=== Data supplied ===

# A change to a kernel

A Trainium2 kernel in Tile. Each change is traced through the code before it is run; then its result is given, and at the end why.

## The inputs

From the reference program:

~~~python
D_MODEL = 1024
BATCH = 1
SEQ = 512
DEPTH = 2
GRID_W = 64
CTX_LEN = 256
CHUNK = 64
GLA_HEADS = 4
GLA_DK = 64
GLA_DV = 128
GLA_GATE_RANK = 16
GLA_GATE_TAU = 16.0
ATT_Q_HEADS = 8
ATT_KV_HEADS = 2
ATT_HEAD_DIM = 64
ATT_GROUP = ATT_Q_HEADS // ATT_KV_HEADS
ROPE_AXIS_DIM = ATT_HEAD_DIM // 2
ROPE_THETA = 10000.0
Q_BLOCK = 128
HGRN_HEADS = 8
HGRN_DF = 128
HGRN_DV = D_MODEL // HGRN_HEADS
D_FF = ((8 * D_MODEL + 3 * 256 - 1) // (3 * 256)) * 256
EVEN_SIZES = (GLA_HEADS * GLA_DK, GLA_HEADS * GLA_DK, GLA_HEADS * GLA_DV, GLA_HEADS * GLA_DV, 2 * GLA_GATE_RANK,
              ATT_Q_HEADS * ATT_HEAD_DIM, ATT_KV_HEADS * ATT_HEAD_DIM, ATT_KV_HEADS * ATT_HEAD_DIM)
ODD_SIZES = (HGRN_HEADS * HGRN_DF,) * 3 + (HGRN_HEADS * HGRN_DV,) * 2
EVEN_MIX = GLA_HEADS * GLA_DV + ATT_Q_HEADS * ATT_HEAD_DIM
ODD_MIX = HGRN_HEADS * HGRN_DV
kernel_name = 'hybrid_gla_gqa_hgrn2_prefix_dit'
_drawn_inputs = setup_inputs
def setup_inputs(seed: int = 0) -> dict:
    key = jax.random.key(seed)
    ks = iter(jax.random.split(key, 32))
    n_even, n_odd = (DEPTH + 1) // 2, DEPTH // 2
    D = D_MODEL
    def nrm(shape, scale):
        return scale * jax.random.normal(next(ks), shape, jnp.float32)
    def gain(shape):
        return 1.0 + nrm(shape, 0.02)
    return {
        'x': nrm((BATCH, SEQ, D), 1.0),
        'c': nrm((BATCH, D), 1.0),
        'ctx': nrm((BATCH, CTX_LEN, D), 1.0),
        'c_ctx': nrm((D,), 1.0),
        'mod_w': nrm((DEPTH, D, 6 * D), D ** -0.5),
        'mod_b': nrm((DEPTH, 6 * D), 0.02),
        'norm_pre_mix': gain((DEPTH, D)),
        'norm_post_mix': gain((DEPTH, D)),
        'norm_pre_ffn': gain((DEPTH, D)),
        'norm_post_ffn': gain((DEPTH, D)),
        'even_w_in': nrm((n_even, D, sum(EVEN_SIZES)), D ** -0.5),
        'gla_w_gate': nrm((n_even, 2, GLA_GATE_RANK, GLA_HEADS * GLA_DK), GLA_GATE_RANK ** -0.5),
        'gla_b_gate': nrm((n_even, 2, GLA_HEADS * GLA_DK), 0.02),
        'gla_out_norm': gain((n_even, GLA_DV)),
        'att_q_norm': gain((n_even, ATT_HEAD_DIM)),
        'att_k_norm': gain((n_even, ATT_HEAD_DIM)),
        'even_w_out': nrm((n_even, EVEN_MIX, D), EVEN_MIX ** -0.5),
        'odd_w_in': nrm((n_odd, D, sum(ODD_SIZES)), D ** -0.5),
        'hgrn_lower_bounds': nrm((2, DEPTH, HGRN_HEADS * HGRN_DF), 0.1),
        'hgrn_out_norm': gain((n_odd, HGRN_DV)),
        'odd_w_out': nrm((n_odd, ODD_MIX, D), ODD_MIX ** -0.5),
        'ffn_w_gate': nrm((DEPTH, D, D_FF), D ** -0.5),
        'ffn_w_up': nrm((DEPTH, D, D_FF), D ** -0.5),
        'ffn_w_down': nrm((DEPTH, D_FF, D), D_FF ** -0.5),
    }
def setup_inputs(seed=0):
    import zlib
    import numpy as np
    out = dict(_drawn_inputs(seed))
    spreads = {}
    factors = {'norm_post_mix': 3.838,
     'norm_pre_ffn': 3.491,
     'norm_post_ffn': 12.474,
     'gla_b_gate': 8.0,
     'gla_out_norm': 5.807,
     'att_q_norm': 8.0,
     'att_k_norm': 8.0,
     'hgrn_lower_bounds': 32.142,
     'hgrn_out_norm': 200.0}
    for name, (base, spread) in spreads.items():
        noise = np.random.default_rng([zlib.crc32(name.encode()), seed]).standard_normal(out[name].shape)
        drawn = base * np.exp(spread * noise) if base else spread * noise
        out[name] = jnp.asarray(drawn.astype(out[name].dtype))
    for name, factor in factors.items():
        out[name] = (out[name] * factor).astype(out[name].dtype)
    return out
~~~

===
=== Data supplied ===

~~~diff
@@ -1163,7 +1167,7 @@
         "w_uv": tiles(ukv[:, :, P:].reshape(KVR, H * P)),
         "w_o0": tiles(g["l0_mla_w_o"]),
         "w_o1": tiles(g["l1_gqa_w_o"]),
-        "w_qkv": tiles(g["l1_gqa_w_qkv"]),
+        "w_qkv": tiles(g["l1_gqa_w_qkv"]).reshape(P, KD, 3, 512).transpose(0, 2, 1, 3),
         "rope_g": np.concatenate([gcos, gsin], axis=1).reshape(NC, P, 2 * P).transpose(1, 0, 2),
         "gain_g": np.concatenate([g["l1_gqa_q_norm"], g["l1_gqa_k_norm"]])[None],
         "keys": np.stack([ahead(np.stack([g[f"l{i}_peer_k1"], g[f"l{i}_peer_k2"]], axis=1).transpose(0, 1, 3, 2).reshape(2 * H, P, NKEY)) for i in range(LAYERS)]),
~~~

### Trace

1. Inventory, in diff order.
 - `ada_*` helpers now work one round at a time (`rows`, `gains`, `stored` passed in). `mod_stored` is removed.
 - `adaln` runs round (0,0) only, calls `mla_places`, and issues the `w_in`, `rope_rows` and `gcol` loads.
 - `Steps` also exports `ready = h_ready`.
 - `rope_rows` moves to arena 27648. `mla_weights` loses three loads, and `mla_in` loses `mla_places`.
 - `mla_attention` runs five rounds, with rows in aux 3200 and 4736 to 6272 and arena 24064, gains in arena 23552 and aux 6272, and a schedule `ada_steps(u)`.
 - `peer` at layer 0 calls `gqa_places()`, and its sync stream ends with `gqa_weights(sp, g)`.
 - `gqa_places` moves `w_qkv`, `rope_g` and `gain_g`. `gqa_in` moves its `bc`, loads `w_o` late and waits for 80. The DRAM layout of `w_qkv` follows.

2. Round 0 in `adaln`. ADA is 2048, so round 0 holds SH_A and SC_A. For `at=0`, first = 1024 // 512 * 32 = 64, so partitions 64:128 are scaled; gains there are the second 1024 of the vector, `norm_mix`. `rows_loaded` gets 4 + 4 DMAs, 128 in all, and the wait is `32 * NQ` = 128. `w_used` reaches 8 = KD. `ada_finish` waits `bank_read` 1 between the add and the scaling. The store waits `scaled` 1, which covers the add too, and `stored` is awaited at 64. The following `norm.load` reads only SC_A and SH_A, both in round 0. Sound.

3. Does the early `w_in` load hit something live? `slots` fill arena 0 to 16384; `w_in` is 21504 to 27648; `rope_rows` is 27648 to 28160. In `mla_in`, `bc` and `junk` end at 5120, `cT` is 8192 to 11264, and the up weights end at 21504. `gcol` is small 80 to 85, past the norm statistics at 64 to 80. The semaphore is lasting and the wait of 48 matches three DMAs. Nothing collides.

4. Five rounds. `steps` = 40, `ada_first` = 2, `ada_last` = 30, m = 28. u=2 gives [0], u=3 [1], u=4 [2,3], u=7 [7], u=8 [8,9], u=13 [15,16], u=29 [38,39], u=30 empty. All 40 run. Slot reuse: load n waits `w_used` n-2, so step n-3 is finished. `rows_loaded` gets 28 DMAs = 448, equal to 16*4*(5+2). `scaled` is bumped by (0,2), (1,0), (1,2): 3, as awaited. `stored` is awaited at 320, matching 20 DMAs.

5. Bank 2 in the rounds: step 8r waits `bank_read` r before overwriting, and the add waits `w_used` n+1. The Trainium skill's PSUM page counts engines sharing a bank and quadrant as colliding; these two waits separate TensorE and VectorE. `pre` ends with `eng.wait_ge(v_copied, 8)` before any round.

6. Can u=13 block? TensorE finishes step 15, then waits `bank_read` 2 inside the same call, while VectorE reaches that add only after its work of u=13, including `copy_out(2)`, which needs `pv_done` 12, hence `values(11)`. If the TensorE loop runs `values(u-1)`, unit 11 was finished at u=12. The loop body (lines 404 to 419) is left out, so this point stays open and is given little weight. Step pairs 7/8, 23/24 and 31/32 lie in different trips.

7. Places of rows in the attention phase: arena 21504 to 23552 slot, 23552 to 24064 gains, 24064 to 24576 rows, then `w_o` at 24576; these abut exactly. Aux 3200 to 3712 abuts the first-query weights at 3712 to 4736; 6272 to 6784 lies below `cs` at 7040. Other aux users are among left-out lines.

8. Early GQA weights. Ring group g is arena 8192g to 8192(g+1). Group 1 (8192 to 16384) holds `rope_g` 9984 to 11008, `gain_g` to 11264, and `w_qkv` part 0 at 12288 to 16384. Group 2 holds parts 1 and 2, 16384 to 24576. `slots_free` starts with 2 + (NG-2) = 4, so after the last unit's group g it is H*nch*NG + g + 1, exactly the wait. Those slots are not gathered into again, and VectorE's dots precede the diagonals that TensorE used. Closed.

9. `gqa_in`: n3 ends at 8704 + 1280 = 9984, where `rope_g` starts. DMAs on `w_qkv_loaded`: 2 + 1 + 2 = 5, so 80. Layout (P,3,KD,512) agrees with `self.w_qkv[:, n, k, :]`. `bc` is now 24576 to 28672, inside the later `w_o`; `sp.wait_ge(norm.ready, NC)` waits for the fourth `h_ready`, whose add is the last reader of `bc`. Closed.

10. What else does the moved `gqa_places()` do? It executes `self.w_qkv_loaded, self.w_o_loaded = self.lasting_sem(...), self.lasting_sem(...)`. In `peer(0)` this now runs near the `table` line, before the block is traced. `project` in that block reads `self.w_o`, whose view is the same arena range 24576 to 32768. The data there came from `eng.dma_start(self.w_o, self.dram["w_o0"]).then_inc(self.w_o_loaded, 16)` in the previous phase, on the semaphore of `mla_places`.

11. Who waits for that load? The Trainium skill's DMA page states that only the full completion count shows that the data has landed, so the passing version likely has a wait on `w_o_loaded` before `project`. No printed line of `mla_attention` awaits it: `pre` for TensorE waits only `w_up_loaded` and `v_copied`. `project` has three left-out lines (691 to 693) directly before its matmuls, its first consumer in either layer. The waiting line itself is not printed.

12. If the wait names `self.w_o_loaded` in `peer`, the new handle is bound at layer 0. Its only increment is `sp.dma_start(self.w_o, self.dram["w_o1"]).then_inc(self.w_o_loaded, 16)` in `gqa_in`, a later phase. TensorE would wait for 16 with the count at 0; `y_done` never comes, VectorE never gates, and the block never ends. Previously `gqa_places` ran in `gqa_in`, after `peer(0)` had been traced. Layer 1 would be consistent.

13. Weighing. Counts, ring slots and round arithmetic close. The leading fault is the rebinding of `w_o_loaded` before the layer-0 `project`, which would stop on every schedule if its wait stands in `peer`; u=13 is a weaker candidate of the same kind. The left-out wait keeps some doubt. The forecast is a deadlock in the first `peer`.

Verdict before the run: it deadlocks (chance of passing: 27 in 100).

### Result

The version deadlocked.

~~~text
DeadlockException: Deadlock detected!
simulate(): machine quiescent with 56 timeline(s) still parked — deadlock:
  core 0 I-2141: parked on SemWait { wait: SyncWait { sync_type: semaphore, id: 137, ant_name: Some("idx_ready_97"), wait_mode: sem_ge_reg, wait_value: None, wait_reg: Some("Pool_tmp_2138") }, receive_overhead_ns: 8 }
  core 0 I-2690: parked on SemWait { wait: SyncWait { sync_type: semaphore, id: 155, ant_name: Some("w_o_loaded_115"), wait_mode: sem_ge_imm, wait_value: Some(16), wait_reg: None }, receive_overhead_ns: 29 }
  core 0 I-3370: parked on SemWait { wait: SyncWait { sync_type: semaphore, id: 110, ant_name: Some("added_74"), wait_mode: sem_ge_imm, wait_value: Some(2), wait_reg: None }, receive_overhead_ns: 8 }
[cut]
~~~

===

*Requirement*
Check the data for the word "work" and pull out the lines that have it.

*Expected answer*
 - `ada_*` helpers now work one round at a time (`rows`, `gains`, `stored` passed in). `mod_stored` is removed.
6. Can u=13 block? TensorE finishes step 15, then waits `bank_read` 2 inside the same call, while VectorE reaches that add only after its work of u=13, including `copy_out(2)`, which needs `pv_done` 12, hence `values(11)`. If the TensorE loop runs `values(u-1)`, unit 11 was finished at u=12. The loop body (lines 404 to 419) is left out, so this point stays open and is given little weight. Step pairs 7/8, 23/24 and 31/32 lie in different trips.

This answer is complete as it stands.